— BRIEF —
Among the entries below, only the lines starting at the one with "# ... lines 716 to 729 stand in the diff" and ending at the one with "# ... lines 732 to 748 stand in the diff", both included, are to be printed exactly.

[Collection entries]
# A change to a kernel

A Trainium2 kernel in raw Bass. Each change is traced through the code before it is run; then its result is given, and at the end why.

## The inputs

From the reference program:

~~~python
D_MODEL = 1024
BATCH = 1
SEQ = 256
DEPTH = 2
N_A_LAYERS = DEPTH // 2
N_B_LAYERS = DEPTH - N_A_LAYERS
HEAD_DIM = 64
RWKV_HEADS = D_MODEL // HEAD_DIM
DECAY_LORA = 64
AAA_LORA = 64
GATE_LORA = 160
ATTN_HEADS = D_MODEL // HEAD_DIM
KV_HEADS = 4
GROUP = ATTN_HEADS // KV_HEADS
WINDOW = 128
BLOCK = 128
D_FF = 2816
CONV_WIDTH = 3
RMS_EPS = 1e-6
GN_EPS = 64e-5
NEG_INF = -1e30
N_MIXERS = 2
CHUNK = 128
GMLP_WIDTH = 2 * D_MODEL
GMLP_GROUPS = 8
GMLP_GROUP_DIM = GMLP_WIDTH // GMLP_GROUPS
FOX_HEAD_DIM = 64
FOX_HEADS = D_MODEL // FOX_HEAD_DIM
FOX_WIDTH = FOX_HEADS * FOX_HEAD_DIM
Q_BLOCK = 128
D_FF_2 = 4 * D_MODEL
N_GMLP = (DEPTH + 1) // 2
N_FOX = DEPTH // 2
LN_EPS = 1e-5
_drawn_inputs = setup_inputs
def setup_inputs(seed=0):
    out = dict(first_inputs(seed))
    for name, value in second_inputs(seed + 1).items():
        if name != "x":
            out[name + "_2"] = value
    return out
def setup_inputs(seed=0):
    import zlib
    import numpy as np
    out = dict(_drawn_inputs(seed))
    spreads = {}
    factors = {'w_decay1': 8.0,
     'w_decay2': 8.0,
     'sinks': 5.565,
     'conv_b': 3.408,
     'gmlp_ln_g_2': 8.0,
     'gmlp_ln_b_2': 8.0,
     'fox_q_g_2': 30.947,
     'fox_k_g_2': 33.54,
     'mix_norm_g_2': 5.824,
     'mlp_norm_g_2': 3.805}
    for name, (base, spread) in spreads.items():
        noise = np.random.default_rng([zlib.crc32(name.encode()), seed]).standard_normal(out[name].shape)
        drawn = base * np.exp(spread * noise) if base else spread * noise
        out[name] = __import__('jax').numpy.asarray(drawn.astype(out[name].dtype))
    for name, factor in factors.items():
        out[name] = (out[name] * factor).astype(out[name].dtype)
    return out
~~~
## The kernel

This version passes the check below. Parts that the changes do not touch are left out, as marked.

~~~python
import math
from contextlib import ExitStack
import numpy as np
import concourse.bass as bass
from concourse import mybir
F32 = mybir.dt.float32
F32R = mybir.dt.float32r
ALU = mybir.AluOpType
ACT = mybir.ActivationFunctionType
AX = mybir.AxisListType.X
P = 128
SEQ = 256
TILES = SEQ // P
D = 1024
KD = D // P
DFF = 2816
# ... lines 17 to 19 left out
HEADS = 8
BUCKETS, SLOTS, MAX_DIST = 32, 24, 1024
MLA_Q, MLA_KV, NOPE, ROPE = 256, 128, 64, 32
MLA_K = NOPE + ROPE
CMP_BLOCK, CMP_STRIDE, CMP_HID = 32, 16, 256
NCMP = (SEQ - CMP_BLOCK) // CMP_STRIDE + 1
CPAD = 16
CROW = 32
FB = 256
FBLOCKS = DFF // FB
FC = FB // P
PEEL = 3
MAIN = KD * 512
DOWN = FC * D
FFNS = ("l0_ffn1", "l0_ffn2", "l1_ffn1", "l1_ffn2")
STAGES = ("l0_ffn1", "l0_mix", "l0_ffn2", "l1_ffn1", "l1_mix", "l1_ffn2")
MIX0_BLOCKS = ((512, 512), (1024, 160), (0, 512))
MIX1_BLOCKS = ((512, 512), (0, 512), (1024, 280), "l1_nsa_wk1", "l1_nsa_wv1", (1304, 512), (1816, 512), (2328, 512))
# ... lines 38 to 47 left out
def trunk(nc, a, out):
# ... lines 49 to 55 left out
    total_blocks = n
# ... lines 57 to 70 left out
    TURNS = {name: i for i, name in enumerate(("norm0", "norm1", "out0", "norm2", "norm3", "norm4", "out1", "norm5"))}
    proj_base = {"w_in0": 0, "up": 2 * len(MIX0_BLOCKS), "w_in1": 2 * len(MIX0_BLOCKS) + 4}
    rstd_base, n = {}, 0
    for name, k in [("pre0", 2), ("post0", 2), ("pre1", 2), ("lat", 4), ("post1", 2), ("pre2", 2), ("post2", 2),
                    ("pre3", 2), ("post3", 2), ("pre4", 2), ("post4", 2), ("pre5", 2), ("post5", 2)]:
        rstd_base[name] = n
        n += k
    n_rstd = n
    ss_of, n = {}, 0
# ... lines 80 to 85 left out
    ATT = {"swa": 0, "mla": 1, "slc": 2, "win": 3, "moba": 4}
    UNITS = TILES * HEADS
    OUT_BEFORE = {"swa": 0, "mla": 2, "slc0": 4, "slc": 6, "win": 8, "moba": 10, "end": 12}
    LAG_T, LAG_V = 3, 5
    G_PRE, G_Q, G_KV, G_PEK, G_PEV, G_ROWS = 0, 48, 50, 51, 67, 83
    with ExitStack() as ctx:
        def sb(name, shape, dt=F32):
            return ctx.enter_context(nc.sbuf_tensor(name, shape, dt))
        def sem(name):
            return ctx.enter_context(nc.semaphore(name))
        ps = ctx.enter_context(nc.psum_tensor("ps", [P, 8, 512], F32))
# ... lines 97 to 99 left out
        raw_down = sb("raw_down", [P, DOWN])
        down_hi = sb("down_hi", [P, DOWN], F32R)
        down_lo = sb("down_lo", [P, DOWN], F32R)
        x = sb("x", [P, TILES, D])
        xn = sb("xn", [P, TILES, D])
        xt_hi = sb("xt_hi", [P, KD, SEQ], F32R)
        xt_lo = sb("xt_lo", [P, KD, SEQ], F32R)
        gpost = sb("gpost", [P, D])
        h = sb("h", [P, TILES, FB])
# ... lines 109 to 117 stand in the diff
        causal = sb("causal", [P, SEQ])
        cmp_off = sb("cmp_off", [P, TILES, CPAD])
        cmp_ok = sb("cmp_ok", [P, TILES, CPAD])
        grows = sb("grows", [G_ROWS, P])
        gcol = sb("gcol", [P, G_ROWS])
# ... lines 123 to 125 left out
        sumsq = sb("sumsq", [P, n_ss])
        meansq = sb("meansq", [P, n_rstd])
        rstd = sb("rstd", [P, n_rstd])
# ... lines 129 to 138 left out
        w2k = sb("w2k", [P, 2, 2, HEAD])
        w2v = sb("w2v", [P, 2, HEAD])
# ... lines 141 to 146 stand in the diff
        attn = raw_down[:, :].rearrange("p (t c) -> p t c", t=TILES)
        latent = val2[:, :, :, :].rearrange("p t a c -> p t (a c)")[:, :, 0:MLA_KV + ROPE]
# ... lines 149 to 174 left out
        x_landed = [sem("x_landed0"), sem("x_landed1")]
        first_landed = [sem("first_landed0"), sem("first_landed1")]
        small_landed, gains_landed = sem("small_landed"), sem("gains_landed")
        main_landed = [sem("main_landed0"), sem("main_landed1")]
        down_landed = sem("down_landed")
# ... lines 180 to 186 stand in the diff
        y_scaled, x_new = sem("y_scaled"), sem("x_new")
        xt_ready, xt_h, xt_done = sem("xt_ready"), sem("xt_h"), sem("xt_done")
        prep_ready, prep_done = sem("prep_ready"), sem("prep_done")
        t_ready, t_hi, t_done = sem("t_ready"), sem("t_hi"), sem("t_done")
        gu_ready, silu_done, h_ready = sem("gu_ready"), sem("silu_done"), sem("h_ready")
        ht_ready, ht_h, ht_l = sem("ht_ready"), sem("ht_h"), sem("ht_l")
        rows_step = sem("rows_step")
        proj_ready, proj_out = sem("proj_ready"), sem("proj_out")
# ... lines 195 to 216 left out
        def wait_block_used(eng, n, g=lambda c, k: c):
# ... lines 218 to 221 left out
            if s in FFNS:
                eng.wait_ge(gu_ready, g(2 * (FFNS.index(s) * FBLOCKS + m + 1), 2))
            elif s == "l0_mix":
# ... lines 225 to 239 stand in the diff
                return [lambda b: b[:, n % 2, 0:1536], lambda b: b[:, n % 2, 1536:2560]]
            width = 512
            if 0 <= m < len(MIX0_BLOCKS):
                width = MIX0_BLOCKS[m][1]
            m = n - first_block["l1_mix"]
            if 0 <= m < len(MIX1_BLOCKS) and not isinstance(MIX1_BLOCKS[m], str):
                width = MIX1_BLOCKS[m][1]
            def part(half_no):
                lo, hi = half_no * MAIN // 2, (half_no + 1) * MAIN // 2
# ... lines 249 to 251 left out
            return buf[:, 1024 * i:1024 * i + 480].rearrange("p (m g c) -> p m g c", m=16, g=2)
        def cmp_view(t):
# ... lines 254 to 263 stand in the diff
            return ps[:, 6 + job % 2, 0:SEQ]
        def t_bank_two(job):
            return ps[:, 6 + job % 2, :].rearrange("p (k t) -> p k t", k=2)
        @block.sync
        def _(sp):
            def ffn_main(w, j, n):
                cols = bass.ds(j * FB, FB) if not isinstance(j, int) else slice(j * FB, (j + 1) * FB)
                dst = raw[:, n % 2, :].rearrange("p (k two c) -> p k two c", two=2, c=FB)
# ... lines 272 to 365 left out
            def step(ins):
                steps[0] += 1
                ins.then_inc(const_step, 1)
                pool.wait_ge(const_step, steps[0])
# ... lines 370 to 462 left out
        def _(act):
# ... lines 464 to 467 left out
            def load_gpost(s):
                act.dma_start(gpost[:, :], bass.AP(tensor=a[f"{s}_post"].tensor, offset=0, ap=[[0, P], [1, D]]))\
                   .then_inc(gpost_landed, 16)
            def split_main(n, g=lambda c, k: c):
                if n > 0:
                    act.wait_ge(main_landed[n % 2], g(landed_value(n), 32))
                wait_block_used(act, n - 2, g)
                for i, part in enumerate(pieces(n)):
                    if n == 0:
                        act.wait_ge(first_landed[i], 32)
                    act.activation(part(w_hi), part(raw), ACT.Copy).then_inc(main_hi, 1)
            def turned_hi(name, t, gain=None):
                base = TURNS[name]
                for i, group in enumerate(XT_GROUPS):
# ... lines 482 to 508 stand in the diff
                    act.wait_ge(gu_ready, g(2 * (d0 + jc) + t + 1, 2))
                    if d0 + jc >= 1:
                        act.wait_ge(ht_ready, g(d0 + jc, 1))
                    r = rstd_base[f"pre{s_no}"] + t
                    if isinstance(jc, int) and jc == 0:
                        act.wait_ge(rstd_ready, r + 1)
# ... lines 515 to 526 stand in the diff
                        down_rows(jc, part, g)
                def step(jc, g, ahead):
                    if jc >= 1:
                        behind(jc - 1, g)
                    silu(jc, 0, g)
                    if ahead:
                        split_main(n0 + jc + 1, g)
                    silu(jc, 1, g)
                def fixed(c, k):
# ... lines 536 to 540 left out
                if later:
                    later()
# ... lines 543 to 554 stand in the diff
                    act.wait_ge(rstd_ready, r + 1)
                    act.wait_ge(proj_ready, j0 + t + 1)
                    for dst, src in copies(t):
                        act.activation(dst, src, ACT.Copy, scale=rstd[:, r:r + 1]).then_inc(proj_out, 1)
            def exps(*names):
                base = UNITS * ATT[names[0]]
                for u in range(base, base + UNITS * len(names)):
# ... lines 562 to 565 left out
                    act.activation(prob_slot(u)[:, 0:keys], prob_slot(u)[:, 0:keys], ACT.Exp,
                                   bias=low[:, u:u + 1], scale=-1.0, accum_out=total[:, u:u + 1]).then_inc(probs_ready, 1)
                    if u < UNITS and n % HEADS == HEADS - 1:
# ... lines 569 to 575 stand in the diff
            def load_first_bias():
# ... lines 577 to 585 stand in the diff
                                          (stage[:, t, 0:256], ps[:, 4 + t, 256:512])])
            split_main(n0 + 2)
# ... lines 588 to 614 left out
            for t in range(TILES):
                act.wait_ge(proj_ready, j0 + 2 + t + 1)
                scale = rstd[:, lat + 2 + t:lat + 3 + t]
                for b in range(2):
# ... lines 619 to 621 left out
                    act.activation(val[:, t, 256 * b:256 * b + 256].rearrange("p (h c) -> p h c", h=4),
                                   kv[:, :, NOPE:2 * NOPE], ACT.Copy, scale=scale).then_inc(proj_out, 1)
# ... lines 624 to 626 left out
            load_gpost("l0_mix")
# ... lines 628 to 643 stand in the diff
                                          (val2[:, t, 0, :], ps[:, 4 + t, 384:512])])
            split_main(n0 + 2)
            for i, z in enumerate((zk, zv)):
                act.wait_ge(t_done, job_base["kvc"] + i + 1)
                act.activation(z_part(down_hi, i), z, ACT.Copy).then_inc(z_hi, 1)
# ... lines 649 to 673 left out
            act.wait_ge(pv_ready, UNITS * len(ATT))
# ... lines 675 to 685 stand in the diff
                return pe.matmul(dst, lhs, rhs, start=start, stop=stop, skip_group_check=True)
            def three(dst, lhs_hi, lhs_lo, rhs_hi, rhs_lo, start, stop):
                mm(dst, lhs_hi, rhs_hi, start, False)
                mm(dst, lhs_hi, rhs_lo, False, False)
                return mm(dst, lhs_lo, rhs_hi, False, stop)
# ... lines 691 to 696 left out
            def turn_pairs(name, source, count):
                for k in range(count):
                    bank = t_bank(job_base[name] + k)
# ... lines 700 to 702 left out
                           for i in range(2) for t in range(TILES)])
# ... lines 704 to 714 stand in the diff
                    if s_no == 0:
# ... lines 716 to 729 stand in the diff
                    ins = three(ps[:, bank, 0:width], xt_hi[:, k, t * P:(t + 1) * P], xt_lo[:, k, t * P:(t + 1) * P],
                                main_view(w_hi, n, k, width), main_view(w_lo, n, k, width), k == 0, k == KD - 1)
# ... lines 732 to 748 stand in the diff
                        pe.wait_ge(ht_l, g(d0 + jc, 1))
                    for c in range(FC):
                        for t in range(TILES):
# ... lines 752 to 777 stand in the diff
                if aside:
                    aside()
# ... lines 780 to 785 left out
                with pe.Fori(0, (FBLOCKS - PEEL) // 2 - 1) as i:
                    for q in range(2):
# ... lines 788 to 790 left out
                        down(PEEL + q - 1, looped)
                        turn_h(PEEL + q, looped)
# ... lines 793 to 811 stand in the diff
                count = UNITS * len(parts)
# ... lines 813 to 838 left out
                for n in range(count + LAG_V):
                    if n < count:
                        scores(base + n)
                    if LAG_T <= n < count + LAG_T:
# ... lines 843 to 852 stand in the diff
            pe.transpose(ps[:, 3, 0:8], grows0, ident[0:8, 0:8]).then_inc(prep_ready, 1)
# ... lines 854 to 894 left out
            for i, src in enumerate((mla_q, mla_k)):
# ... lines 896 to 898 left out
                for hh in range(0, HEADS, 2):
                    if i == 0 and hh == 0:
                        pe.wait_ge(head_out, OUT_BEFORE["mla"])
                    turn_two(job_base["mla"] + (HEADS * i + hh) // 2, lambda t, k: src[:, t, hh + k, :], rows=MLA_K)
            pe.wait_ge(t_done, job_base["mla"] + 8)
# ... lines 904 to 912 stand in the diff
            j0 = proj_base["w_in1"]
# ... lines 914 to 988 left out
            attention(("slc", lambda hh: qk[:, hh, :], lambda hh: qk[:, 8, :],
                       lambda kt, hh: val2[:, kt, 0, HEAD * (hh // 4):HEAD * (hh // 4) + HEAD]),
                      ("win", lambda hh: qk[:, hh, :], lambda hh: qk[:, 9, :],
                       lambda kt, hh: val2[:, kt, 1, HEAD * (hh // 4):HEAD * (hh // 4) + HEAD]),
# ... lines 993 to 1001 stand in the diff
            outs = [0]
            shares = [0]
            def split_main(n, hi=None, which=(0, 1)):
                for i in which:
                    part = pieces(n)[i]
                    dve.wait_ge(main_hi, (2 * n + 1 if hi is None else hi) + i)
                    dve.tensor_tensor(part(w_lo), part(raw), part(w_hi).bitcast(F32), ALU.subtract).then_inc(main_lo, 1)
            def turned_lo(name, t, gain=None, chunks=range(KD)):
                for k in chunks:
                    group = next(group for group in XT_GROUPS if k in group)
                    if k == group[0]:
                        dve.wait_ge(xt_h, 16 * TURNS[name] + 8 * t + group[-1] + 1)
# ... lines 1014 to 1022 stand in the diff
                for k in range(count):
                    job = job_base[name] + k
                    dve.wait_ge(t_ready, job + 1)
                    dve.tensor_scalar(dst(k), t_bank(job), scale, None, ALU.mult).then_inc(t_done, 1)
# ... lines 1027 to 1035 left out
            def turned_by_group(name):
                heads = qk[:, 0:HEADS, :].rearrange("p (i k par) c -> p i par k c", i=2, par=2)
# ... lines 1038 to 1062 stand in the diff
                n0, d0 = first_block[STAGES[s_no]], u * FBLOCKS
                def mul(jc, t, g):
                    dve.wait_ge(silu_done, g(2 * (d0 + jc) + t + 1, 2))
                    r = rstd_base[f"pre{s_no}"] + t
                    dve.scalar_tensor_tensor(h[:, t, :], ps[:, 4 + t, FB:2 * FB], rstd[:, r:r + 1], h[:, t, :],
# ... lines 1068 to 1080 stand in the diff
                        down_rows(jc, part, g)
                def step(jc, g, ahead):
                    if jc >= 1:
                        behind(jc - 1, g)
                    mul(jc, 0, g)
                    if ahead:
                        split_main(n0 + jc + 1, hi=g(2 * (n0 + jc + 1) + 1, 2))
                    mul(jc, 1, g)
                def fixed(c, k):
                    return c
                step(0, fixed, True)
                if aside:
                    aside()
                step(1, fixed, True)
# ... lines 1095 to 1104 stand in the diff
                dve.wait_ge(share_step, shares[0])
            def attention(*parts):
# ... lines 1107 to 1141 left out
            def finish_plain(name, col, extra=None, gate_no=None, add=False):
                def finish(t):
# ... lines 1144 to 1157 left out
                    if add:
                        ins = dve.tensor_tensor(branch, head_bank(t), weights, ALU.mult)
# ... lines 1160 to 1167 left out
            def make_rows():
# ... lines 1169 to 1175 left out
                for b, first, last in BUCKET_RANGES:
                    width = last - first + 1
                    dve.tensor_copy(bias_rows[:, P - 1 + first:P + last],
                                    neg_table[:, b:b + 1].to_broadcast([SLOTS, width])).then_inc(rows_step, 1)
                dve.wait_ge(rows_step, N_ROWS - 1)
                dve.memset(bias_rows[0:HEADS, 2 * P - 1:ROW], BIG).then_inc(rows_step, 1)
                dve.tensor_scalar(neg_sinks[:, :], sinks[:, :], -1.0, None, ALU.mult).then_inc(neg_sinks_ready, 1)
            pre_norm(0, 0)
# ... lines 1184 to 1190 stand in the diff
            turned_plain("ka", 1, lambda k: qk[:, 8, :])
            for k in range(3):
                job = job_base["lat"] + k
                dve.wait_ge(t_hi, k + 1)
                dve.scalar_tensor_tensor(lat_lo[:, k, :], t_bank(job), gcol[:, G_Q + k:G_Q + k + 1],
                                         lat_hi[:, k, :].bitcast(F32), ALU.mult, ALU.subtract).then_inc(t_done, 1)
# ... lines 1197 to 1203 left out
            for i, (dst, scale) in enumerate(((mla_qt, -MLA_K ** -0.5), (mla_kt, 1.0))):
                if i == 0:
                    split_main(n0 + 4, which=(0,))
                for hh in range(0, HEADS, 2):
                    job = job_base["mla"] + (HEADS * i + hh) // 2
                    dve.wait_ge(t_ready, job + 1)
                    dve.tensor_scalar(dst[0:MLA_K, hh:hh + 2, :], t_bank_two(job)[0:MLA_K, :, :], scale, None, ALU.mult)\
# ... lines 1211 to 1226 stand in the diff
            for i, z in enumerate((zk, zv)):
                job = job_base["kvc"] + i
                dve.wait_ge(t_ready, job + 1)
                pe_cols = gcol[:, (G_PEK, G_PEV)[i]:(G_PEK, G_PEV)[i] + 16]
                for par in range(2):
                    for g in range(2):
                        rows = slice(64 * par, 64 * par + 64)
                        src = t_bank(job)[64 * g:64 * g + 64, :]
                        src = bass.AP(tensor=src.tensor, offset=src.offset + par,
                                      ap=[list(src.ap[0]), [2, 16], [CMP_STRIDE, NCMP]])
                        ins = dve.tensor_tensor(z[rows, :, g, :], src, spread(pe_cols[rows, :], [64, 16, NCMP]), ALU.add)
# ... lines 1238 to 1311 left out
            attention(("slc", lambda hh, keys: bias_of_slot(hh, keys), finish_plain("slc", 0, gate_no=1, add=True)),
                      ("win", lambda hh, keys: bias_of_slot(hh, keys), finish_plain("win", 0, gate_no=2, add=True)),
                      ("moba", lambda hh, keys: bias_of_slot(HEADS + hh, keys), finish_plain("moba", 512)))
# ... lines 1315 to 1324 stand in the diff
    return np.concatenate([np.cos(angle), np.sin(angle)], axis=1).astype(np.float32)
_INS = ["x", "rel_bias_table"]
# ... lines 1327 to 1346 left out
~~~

— EXERCISE RESULT —
# ... lines 716 to 729 stand in the diff
                    ins = three(ps[:, bank, 0:width], xt_hi[:, k, t * P:(t + 1) * P], xt_lo[:, k, t * P:(t + 1) * P],
                                main_view(w_hi, n, k, width), main_view(w_lo, n, k, width), k == 0, k == KD - 1)
# ... lines 732 to 748 stand in the diff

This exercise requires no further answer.